[Opening THE RECORDS section]
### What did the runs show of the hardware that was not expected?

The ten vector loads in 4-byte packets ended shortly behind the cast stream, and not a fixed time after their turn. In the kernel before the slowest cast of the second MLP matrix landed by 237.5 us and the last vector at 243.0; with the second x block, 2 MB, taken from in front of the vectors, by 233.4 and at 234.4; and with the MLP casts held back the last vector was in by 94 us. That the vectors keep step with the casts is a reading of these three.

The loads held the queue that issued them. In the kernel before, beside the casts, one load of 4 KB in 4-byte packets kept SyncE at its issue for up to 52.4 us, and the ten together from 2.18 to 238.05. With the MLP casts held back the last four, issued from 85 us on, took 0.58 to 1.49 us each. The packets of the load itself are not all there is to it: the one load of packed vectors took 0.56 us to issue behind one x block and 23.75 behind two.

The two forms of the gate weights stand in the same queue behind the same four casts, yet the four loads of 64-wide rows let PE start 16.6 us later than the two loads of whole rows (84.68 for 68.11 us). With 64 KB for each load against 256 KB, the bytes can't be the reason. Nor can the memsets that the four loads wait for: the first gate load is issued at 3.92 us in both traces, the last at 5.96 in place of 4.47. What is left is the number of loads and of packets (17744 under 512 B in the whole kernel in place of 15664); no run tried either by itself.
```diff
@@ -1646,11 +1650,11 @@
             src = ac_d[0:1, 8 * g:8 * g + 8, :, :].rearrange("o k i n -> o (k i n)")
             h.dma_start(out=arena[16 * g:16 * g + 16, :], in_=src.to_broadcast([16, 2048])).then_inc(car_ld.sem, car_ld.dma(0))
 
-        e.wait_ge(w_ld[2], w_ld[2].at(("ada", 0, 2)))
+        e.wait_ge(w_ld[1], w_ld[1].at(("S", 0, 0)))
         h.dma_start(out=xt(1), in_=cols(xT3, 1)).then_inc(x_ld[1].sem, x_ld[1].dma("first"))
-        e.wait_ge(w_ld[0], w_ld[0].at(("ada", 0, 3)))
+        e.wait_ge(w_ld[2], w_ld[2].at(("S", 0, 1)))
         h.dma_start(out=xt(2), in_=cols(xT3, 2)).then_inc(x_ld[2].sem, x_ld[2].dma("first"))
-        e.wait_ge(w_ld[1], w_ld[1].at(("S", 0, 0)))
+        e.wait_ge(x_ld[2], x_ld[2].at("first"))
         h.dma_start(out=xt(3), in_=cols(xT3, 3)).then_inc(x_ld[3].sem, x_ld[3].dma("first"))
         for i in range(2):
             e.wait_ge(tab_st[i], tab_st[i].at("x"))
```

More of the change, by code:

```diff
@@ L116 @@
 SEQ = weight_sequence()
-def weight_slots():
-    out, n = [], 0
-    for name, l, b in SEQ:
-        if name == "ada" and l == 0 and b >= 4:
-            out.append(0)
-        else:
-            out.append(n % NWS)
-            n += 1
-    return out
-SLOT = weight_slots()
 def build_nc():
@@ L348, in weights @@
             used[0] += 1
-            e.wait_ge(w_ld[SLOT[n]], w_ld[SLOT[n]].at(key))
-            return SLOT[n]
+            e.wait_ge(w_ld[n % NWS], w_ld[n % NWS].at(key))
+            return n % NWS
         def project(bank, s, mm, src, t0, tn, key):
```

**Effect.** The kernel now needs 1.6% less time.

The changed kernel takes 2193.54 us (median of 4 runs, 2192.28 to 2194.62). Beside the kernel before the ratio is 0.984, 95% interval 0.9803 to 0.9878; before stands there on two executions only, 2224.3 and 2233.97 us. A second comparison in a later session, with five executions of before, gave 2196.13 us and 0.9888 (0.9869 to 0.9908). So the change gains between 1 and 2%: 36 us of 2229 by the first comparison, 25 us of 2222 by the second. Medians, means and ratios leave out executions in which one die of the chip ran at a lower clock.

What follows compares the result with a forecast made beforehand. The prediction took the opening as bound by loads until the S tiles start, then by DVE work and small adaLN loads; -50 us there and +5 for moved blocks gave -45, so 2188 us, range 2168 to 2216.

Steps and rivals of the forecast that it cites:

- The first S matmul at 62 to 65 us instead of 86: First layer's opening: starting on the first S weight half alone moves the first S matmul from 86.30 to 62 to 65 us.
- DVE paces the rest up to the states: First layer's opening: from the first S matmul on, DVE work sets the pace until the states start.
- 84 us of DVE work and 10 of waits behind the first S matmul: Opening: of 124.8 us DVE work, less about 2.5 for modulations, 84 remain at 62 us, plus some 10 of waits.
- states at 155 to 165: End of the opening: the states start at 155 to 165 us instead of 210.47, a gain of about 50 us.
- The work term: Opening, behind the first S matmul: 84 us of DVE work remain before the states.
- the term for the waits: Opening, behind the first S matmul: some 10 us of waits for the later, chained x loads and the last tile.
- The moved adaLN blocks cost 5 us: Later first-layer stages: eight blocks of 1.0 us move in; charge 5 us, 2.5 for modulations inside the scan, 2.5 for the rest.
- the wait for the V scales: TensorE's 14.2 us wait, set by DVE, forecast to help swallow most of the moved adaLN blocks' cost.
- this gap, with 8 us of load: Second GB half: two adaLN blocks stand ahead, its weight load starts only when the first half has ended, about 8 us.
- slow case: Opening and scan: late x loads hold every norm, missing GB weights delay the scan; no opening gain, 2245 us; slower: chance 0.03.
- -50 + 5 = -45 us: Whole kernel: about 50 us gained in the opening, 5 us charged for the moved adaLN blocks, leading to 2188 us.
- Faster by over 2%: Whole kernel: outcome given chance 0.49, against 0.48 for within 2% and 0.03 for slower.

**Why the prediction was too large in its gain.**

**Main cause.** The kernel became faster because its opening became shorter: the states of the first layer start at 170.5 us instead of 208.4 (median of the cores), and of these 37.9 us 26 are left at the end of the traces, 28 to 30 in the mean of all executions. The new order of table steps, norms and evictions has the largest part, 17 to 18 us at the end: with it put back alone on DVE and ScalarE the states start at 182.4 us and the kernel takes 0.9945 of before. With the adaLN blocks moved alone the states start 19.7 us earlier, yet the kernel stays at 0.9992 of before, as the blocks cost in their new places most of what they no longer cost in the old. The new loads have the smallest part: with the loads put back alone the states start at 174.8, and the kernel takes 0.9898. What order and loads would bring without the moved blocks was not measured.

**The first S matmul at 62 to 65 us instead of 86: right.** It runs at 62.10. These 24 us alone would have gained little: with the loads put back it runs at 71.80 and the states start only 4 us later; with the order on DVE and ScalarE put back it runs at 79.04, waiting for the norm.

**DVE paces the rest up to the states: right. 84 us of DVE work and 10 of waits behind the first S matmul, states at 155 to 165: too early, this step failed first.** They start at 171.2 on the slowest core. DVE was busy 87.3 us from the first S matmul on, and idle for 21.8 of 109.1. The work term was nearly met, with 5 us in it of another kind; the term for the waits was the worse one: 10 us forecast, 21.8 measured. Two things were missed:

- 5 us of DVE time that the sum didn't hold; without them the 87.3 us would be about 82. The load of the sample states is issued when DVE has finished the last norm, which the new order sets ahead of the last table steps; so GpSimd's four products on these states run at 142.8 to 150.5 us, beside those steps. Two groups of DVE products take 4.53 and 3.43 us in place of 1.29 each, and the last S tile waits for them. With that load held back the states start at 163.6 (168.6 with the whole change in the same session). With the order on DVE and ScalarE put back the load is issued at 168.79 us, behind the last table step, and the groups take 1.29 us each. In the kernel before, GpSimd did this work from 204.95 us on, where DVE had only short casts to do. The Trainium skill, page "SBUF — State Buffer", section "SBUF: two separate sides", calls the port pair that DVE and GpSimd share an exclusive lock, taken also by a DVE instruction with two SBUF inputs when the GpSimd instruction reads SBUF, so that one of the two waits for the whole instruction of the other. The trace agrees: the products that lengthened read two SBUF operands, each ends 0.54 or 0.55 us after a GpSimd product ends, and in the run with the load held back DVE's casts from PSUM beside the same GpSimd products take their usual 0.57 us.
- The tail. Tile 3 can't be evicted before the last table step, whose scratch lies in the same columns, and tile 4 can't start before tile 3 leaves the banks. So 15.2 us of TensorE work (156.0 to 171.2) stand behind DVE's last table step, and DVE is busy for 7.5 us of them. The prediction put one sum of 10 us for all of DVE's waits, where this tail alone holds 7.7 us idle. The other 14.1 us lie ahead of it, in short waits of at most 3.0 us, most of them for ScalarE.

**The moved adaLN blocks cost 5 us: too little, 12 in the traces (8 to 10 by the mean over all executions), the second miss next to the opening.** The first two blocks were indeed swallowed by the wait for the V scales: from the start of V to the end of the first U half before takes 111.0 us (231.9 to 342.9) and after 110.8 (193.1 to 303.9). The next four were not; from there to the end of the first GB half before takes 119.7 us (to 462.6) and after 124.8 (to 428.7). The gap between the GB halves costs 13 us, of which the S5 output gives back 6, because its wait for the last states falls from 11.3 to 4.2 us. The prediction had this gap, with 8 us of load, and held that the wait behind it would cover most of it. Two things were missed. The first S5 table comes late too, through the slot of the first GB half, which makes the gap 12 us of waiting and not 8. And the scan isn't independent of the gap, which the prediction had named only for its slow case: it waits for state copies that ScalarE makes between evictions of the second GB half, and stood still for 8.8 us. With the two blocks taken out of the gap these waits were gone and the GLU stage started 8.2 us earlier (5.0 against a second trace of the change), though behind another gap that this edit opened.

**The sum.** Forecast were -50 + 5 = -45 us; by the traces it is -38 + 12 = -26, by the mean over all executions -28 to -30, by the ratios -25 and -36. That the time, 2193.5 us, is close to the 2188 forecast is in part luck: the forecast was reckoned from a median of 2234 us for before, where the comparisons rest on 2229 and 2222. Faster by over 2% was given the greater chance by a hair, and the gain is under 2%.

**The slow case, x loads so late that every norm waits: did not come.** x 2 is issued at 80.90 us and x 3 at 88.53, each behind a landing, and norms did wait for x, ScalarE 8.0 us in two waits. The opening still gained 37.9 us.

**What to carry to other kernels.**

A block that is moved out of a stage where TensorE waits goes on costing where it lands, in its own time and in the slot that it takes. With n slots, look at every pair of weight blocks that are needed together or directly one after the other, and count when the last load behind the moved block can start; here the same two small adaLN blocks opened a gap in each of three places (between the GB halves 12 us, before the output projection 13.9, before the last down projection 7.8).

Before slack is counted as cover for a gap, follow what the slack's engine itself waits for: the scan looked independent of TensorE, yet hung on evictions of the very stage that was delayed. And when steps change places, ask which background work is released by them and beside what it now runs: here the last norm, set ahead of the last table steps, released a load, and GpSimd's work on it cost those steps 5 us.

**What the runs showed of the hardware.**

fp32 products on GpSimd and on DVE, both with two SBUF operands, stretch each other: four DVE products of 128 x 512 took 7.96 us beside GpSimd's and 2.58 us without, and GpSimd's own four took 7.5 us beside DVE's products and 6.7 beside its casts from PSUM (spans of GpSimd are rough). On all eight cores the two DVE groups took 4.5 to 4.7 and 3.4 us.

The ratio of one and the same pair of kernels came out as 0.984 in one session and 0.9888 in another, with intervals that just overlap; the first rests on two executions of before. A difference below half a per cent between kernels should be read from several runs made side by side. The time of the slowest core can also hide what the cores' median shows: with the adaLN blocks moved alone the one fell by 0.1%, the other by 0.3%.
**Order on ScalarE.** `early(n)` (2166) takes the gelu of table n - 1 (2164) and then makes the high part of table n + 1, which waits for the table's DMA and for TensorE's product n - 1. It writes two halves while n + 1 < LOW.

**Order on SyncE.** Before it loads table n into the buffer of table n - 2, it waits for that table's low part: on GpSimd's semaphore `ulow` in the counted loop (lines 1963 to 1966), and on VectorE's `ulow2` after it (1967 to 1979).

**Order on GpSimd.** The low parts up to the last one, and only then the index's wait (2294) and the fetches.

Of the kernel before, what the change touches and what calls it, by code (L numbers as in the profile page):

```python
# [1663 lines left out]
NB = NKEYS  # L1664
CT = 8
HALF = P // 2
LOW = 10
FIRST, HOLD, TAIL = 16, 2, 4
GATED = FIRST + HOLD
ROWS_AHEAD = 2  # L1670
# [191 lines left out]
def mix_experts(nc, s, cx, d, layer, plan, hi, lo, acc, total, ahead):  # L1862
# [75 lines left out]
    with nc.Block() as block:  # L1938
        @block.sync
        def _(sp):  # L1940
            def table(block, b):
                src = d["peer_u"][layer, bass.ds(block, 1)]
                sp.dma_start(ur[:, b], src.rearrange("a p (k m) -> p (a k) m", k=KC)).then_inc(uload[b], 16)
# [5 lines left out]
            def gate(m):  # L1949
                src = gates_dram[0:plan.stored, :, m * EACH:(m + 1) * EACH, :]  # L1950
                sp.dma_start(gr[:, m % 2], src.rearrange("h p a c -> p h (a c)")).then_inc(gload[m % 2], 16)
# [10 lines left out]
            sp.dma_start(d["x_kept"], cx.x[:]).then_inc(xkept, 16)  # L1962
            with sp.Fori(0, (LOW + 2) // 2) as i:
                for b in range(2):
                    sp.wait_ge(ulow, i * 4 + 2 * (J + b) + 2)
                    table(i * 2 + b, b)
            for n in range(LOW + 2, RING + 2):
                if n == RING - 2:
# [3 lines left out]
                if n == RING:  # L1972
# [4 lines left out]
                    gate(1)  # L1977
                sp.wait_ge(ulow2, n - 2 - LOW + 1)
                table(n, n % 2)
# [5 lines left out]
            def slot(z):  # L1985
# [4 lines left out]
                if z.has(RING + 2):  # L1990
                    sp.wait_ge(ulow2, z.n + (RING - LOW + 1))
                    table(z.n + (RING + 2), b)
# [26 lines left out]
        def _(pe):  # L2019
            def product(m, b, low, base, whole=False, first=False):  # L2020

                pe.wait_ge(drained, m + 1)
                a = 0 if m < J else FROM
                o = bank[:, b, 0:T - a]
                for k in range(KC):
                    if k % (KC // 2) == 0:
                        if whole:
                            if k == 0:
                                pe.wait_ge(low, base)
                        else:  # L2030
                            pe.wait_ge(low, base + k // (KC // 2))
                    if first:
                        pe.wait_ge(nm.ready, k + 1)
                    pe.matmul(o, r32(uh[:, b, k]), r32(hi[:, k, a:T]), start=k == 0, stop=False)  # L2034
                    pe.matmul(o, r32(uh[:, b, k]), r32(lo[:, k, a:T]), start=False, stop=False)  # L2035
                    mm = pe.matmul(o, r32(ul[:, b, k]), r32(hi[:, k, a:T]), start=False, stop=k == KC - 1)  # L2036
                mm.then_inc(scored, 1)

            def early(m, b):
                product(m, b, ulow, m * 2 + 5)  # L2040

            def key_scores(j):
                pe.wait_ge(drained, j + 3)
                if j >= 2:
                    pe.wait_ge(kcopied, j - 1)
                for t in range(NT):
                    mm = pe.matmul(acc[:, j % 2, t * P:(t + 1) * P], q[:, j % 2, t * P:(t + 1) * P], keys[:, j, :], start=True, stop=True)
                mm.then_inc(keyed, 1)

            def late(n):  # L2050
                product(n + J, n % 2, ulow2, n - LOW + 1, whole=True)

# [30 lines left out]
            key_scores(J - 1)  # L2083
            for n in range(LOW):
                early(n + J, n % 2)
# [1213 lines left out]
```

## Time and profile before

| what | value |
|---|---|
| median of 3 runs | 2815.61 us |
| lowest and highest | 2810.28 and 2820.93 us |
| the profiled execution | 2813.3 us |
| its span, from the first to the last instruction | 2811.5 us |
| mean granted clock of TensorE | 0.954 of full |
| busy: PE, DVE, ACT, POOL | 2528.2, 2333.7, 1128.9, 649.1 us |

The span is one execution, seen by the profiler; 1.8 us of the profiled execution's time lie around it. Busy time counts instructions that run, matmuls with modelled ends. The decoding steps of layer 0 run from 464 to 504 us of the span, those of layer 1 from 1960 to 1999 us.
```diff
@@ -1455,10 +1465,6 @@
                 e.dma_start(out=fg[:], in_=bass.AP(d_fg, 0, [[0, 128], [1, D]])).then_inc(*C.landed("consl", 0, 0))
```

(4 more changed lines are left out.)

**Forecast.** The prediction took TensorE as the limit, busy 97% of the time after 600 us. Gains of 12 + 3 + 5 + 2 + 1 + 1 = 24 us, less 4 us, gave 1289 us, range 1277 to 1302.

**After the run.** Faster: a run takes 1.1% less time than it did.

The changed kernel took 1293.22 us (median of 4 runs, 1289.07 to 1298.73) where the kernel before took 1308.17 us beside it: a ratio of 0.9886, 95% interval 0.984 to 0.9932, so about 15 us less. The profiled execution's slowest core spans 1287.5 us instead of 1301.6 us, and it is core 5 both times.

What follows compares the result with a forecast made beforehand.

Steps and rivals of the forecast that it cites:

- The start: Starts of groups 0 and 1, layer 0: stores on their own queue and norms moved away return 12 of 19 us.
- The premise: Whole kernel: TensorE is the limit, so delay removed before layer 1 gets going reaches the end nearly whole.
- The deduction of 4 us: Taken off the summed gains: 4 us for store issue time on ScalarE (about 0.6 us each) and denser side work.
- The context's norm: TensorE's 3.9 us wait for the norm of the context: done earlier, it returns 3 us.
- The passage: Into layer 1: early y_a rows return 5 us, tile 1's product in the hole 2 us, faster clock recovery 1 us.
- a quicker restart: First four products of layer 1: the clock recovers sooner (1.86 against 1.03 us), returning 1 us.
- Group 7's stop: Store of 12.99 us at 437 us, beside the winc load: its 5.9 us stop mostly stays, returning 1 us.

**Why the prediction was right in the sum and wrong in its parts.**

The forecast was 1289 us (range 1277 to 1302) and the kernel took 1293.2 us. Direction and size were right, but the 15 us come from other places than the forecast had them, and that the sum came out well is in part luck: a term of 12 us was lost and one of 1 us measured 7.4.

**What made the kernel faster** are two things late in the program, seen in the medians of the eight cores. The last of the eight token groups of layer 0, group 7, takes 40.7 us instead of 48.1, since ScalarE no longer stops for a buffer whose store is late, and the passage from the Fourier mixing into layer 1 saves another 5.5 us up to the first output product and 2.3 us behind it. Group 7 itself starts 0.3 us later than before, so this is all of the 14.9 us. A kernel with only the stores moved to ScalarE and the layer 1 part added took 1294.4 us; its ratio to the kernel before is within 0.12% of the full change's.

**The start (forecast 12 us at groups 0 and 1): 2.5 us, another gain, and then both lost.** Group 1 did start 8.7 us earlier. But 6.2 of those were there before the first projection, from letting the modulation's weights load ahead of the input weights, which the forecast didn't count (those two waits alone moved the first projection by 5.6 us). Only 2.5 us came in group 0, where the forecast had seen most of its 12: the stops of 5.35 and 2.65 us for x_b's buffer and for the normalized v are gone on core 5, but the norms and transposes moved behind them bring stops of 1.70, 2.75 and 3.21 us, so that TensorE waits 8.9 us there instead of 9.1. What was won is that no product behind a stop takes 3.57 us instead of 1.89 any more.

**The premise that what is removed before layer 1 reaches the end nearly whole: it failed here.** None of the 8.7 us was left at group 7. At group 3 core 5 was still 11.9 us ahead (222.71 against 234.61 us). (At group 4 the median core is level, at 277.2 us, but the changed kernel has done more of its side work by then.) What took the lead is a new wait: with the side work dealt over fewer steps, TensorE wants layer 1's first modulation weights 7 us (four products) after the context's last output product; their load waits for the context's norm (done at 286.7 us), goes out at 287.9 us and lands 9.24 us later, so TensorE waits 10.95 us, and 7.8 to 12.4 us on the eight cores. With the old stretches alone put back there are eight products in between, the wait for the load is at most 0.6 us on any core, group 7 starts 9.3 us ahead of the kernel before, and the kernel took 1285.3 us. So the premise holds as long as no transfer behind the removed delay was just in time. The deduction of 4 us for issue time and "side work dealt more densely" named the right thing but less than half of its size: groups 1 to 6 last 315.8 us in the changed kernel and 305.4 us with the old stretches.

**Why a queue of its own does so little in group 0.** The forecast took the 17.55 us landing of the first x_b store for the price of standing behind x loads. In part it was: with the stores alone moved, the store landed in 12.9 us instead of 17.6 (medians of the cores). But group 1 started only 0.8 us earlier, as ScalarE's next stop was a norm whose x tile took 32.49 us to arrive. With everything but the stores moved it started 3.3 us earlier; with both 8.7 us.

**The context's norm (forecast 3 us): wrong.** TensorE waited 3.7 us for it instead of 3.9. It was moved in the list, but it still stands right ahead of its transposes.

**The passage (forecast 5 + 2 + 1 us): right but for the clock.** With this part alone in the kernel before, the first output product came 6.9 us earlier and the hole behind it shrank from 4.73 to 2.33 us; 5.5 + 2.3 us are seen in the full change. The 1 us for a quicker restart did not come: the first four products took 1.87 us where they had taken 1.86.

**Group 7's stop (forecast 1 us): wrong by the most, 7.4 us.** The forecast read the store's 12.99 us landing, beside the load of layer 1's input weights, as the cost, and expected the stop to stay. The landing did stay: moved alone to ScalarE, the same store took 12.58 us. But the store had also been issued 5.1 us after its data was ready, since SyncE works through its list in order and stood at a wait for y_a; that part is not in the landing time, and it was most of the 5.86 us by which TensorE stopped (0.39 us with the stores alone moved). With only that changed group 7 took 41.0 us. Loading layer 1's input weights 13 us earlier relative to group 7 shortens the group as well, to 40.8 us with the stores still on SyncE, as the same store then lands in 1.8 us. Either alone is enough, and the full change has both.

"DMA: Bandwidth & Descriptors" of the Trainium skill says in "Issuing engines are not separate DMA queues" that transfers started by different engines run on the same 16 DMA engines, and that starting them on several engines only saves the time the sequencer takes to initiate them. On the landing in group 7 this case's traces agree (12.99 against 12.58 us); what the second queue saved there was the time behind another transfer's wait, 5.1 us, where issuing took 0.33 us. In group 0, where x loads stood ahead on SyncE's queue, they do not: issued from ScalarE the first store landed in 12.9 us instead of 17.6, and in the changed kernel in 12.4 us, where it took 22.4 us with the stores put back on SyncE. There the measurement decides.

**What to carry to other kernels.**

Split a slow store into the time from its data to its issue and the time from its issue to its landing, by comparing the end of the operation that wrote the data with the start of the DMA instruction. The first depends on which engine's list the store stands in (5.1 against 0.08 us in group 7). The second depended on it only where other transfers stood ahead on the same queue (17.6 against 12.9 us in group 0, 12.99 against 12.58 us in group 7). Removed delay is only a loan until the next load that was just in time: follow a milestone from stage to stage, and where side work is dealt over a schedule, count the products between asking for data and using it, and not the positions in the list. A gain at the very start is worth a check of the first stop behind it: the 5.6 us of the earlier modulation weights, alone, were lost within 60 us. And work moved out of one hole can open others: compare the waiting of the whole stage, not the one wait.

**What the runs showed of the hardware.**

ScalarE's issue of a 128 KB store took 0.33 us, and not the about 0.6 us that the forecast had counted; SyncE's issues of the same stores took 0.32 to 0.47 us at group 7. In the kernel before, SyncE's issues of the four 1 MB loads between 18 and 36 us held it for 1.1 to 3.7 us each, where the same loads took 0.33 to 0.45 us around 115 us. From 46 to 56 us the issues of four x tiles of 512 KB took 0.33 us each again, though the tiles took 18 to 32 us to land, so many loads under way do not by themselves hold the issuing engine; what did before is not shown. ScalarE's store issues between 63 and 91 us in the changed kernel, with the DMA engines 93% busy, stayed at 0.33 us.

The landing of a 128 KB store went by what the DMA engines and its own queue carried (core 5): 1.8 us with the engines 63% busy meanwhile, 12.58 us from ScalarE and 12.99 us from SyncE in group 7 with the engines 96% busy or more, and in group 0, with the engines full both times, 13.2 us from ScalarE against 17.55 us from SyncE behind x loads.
[Closing THE RECORDS section]
## [TASK GOAL]
Within the listing above, give again exactly every line from the line with "2168 to 2216." through the line with "in its gain.**", both included, and no other line.

## [EXERCISE ANSWER]
What follows compares the result with a forecast made beforehand. The prediction took the opening as bound by loads until the S tiles start, then by DVE work and small adaLN loads; -50 us there and +5 for moved blocks gave -45, so 2188 us, range 2168 to 2216.

Steps and rivals of the forecast that it cites:

- The first S matmul at 62 to 65 us instead of 86: First layer's opening: starting on the first S weight half alone moves the first S matmul from 86.30 to 62 to 65 us.
- DVE paces the rest up to the states: First layer's opening: from the first S matmul on, DVE work sets the pace until the states start.
- 84 us of DVE work and 10 of waits behind the first S matmul: Opening: of 124.8 us DVE work, less about 2.5 for modulations, 84 remain at 62 us, plus some 10 of waits.
- states at 155 to 165: End of the opening: the states start at 155 to 165 us instead of 210.47, a gain of about 50 us.
- The work term: Opening, behind the first S matmul: 84 us of DVE work remain before the states.
- the term for the waits: Opening, behind the first S matmul: some 10 us of waits for the later, chained x loads and the last tile.
- The moved adaLN blocks cost 5 us: Later first-layer stages: eight blocks of 1.0 us move in; charge 5 us, 2.5 for modulations inside the scan, 2.5 for the rest.
- the wait for the V scales: TensorE's 14.2 us wait, set by DVE, forecast to help swallow most of the moved adaLN blocks' cost.
- this gap, with 8 us of load: Second GB half: two adaLN blocks stand ahead, its weight load starts only when the first half has ended, about 8 us.
- slow case: Opening and scan: late x loads hold every norm, missing GB weights delay the scan; no opening gain, 2245 us; slower: chance 0.03.
- -50 + 5 = -45 us: Whole kernel: about 50 us gained in the opening, 5 us charged for the moved adaLN blocks, leading to 2188 us.
- Faster by over 2%: Whole kernel: outcome given chance 0.49, against 0.48 for within 2% and 0.03 for slower.

**Why the prediction was too large in its gain.**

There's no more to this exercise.